● **Task inputs**:
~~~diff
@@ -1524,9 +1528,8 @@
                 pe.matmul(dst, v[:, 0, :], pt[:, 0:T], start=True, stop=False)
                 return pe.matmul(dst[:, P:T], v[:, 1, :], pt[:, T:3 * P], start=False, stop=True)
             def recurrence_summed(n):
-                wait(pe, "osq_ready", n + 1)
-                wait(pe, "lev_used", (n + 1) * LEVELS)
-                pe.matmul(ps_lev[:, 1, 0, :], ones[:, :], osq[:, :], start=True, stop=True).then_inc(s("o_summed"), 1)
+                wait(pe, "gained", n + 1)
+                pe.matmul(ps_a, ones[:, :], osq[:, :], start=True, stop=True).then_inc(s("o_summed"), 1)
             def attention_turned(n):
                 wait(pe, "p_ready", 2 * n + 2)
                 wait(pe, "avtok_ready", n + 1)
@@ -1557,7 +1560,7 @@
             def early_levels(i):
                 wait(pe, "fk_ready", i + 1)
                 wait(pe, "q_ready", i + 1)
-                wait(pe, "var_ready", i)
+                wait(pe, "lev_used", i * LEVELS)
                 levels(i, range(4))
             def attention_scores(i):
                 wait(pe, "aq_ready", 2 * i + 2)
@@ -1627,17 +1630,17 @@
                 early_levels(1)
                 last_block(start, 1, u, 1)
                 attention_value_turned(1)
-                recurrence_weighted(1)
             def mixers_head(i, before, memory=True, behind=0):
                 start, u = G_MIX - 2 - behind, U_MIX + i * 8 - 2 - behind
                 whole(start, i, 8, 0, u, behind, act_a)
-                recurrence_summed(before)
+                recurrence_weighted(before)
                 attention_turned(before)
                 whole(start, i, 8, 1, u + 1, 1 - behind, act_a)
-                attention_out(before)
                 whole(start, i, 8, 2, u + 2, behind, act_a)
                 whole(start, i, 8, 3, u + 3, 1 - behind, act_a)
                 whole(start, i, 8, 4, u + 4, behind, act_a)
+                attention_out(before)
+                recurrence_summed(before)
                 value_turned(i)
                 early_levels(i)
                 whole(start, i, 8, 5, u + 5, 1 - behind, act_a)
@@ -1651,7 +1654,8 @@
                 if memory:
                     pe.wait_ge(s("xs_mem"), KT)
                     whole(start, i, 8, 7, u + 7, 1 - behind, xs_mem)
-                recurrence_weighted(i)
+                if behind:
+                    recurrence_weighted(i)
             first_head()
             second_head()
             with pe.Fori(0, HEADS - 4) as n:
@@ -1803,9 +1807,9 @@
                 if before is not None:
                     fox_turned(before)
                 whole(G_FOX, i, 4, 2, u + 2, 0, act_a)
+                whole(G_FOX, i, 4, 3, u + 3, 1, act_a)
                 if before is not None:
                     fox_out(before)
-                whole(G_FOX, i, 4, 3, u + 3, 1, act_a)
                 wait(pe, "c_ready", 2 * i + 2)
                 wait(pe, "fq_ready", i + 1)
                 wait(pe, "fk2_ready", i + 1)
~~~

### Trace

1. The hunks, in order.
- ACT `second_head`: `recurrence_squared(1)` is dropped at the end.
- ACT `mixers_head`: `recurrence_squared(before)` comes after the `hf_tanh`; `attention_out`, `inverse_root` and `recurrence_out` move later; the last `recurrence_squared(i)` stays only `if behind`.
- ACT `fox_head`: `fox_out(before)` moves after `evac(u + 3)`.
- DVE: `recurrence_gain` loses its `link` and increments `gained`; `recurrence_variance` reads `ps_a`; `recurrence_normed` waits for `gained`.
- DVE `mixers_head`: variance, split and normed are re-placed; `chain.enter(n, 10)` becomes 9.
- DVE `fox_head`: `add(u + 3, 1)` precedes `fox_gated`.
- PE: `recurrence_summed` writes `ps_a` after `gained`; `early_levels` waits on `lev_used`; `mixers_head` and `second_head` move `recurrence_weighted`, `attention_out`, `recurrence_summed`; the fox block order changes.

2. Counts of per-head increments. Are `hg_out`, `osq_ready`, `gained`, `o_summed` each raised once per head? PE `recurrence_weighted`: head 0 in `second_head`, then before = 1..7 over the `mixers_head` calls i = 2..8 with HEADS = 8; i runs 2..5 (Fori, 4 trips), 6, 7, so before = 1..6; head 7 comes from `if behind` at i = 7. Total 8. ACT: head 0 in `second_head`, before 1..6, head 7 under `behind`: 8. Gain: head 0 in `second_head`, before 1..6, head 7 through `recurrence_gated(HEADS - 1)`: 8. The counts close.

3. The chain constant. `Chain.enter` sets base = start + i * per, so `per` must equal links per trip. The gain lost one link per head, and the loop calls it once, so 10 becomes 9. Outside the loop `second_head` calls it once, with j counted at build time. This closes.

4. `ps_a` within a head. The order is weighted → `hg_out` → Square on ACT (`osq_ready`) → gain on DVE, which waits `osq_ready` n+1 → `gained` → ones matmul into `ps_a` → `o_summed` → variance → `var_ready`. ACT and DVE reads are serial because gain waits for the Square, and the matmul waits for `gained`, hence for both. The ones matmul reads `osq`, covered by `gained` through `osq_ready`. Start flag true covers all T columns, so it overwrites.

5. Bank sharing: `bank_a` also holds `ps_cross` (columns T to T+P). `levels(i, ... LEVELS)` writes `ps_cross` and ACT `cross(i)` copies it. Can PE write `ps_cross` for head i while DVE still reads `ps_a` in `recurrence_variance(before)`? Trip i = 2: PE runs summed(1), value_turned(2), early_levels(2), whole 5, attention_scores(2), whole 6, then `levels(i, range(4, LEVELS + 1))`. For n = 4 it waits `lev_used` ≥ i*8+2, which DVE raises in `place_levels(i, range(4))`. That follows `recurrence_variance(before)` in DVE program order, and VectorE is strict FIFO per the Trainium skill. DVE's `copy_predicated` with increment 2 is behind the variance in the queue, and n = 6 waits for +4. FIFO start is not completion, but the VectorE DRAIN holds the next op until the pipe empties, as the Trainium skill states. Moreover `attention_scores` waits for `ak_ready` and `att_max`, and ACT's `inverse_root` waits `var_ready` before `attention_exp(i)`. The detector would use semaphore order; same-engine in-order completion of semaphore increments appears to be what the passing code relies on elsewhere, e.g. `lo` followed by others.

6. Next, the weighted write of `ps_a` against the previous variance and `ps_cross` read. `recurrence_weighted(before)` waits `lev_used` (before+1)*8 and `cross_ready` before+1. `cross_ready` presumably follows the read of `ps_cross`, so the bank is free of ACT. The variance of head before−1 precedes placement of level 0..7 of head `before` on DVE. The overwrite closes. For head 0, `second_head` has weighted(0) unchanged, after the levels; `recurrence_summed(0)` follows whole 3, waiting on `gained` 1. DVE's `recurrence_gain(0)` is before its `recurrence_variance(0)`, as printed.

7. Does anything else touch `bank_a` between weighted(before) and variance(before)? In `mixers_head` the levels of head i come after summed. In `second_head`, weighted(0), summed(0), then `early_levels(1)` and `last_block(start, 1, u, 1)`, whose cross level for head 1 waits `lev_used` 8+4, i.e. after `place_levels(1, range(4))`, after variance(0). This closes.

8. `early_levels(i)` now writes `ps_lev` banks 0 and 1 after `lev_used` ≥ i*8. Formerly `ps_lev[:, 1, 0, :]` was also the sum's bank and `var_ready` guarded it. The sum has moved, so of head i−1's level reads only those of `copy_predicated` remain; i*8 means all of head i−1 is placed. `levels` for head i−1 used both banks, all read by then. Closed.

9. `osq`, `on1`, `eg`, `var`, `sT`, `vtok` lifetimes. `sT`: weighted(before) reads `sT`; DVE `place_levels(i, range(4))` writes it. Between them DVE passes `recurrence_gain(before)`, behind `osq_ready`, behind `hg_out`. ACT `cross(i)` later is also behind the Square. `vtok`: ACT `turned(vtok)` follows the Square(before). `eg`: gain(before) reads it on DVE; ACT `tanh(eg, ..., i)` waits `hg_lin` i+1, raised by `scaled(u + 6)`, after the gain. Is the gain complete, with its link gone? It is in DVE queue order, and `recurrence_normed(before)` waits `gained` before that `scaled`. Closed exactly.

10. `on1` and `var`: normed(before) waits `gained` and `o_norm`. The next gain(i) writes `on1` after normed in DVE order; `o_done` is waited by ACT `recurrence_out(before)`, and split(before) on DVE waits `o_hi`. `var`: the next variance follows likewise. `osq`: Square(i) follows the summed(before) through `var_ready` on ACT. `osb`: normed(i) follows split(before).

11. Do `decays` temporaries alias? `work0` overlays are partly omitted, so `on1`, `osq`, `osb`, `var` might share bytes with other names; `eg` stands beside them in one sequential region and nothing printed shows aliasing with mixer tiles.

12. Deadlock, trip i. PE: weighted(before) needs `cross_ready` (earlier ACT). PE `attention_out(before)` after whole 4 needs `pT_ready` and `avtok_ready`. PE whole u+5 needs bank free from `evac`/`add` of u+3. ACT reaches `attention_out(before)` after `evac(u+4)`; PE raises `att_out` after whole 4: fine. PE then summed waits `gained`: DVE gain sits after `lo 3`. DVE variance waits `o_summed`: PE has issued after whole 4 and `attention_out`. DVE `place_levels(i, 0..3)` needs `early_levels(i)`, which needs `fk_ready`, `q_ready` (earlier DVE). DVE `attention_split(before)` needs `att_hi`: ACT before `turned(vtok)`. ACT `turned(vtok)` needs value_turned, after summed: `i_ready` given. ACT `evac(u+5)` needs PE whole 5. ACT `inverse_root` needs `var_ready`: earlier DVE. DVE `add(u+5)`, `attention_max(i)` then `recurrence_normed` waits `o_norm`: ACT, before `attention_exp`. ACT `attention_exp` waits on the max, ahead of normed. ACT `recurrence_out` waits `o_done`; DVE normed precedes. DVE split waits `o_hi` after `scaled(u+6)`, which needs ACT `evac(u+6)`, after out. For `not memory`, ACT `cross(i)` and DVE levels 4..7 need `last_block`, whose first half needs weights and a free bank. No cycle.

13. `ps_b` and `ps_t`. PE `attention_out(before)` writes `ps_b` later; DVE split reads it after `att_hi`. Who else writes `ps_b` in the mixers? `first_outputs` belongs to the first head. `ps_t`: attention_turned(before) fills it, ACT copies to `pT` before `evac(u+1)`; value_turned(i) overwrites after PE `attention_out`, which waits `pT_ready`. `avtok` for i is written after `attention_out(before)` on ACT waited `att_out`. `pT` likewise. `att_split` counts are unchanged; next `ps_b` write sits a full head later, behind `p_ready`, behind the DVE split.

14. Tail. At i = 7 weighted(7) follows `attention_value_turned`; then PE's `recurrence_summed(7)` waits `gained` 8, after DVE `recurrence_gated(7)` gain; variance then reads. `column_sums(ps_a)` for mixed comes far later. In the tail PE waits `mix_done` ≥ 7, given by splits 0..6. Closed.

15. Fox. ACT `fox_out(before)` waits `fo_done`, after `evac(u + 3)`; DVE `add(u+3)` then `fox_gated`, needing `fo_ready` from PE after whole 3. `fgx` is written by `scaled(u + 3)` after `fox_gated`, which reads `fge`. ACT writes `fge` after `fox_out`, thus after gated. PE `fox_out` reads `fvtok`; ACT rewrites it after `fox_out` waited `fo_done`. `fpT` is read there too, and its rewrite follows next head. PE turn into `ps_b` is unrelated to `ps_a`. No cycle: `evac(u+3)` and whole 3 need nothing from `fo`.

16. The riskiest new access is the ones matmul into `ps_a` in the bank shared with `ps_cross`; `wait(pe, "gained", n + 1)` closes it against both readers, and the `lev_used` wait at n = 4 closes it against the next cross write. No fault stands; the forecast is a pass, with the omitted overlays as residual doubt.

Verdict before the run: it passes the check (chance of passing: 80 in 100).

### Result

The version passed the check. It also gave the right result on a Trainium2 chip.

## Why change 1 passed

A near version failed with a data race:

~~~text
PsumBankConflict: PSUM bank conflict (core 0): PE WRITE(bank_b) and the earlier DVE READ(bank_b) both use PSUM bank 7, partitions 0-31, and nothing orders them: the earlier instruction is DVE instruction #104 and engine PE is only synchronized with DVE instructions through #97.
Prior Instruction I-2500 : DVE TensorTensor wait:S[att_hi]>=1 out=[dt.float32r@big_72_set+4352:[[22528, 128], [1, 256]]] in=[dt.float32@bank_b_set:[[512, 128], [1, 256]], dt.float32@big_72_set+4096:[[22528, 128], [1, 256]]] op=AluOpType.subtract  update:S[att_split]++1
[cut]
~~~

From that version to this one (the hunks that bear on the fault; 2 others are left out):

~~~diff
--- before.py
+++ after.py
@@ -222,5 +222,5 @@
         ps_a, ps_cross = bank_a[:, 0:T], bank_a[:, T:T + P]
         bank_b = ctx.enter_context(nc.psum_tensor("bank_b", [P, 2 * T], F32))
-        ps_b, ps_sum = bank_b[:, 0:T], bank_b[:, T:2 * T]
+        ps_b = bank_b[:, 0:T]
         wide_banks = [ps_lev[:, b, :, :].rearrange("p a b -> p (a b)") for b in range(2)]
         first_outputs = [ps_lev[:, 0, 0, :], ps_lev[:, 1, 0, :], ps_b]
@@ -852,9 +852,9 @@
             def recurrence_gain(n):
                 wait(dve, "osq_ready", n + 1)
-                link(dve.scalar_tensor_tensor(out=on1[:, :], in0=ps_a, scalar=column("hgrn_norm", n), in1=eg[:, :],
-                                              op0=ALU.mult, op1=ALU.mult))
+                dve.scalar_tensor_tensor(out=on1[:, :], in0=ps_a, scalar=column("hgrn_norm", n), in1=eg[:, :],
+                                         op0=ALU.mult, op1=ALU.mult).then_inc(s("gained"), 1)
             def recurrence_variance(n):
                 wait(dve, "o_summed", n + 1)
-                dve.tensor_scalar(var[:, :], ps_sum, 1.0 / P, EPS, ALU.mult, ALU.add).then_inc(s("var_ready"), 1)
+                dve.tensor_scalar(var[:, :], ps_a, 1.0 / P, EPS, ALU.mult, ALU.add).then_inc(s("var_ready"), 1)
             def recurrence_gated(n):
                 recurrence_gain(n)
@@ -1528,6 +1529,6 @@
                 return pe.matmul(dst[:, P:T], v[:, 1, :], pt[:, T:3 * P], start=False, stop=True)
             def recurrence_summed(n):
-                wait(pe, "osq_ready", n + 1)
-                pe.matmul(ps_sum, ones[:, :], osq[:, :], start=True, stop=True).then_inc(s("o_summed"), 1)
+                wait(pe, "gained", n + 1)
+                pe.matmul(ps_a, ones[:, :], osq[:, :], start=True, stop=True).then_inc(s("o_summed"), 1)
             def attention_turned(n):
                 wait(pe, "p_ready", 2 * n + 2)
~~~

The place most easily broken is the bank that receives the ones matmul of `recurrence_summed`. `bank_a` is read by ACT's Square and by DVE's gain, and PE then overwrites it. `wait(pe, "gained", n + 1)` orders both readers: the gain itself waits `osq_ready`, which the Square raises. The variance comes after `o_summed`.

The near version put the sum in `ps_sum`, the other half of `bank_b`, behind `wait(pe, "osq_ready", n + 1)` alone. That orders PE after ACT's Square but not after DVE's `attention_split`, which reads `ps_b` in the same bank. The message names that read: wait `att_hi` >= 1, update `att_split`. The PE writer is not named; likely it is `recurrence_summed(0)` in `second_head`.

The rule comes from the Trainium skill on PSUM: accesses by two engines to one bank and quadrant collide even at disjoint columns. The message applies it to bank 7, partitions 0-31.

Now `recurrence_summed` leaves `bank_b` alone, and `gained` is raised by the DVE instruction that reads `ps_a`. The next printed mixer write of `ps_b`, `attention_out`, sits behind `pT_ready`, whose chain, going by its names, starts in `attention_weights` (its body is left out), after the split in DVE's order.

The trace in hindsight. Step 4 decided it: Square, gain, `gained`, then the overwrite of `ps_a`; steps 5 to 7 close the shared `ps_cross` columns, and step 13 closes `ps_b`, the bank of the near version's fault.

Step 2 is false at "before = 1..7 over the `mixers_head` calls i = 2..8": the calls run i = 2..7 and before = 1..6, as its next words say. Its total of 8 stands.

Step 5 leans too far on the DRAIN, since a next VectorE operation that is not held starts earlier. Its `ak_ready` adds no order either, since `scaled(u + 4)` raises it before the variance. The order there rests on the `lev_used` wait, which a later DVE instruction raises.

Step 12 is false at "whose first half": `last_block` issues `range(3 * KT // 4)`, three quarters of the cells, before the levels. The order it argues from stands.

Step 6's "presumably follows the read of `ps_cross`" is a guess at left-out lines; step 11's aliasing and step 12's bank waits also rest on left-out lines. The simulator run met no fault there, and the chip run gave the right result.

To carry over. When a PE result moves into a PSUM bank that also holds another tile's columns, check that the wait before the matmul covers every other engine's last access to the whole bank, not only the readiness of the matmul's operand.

● **What the task requires**: Count the lines in the records above that contain "Closed", please, and give the number without any other words.

● **Answer below**: 3